======== AVAILABLE RECORDS ========

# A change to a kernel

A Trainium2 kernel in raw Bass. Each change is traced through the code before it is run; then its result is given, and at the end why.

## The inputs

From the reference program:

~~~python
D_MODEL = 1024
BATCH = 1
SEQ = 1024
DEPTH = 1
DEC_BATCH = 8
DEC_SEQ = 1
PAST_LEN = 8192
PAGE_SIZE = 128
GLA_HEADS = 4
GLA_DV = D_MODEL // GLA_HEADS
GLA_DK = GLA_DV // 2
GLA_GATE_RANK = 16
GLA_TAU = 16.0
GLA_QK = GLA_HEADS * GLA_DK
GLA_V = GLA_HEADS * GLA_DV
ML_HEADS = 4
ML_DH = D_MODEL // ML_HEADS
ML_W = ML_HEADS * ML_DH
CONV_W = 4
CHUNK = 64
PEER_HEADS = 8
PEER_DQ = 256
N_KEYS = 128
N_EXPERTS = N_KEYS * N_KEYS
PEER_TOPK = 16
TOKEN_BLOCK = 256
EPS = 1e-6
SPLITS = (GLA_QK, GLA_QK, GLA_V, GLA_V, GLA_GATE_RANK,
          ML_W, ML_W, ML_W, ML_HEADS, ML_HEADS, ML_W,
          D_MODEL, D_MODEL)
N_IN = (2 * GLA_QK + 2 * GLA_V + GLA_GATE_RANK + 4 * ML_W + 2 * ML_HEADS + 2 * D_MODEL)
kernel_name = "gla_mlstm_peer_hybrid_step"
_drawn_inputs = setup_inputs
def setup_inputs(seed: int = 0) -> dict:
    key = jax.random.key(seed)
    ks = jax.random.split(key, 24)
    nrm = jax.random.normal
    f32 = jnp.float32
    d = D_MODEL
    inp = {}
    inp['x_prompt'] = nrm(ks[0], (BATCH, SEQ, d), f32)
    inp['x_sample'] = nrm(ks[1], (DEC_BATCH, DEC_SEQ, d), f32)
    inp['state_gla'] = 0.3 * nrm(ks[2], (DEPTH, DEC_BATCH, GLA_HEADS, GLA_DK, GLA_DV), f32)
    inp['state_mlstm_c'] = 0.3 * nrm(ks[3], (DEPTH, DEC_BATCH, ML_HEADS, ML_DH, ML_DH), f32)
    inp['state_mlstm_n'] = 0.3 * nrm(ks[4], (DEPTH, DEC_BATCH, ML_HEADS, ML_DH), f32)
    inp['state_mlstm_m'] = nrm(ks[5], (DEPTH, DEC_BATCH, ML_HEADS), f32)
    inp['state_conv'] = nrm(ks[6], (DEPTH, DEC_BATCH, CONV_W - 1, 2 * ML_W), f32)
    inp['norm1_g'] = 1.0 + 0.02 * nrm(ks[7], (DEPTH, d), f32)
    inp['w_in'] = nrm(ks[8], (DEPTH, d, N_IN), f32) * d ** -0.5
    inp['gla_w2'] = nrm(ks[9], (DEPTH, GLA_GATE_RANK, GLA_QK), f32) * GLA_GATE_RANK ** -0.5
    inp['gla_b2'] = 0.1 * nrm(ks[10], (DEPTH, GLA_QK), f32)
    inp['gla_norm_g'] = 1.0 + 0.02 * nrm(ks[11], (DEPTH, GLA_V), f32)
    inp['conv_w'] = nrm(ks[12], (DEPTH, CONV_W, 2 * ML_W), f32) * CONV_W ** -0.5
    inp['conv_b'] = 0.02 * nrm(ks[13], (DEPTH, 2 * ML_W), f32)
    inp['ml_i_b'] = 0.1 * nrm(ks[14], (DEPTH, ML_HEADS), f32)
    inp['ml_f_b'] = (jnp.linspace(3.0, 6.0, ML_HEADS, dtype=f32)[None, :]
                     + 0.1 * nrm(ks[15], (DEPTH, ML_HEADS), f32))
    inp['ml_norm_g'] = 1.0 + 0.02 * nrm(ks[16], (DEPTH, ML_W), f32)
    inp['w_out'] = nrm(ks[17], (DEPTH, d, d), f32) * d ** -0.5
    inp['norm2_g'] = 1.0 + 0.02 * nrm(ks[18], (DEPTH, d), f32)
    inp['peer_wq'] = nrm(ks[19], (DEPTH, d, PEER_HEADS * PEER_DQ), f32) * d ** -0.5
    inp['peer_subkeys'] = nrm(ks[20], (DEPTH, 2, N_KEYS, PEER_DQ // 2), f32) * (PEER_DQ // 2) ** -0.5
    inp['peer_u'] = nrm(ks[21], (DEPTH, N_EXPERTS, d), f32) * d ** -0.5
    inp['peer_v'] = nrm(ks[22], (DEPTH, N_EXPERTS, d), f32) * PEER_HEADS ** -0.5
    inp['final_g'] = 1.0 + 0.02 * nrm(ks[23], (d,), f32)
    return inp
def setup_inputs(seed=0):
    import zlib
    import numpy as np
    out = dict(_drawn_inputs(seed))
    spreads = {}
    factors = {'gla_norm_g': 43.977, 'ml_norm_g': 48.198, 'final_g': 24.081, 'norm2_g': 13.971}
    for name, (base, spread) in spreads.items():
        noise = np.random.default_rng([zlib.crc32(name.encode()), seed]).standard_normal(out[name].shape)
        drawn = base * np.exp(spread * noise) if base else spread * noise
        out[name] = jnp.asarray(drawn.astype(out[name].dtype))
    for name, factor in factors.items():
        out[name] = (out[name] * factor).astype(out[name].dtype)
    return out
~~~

========

• YOUR TASK
Take the lines above from the one containing "ML_HEADS = 4" to the one containing "def setup_inputs(seed: int" and retype them exactly, both ends included, with nothing added.

• OUTPUT FOR THIS TASK
ML_HEADS = 4
ML_DH = D_MODEL // ML_HEADS
ML_W = ML_HEADS * ML_DH
CONV_W = 4
CHUNK = 64
PEER_HEADS = 8
PEER_DQ = 256
N_KEYS = 128
N_EXPERTS = N_KEYS * N_KEYS
PEER_TOPK = 16
TOKEN_BLOCK = 256
EPS = 1e-6
SPLITS = (GLA_QK, GLA_QK, GLA_V, GLA_V, GLA_GATE_RANK,
          ML_W, ML_W, ML_W, ML_HEADS, ML_HEADS, ML_W,
          D_MODEL, D_MODEL)
N_IN = (2 * GLA_QK + 2 * GLA_V + GLA_GATE_RANK + 4 * ML_W + 2 * ML_HEADS + 2 * D_MODEL)
kernel_name = "gla_mlstm_peer_hybrid_step"
_drawn_inputs = setup_inputs
def setup_inputs(seed: int = 0) -> dict:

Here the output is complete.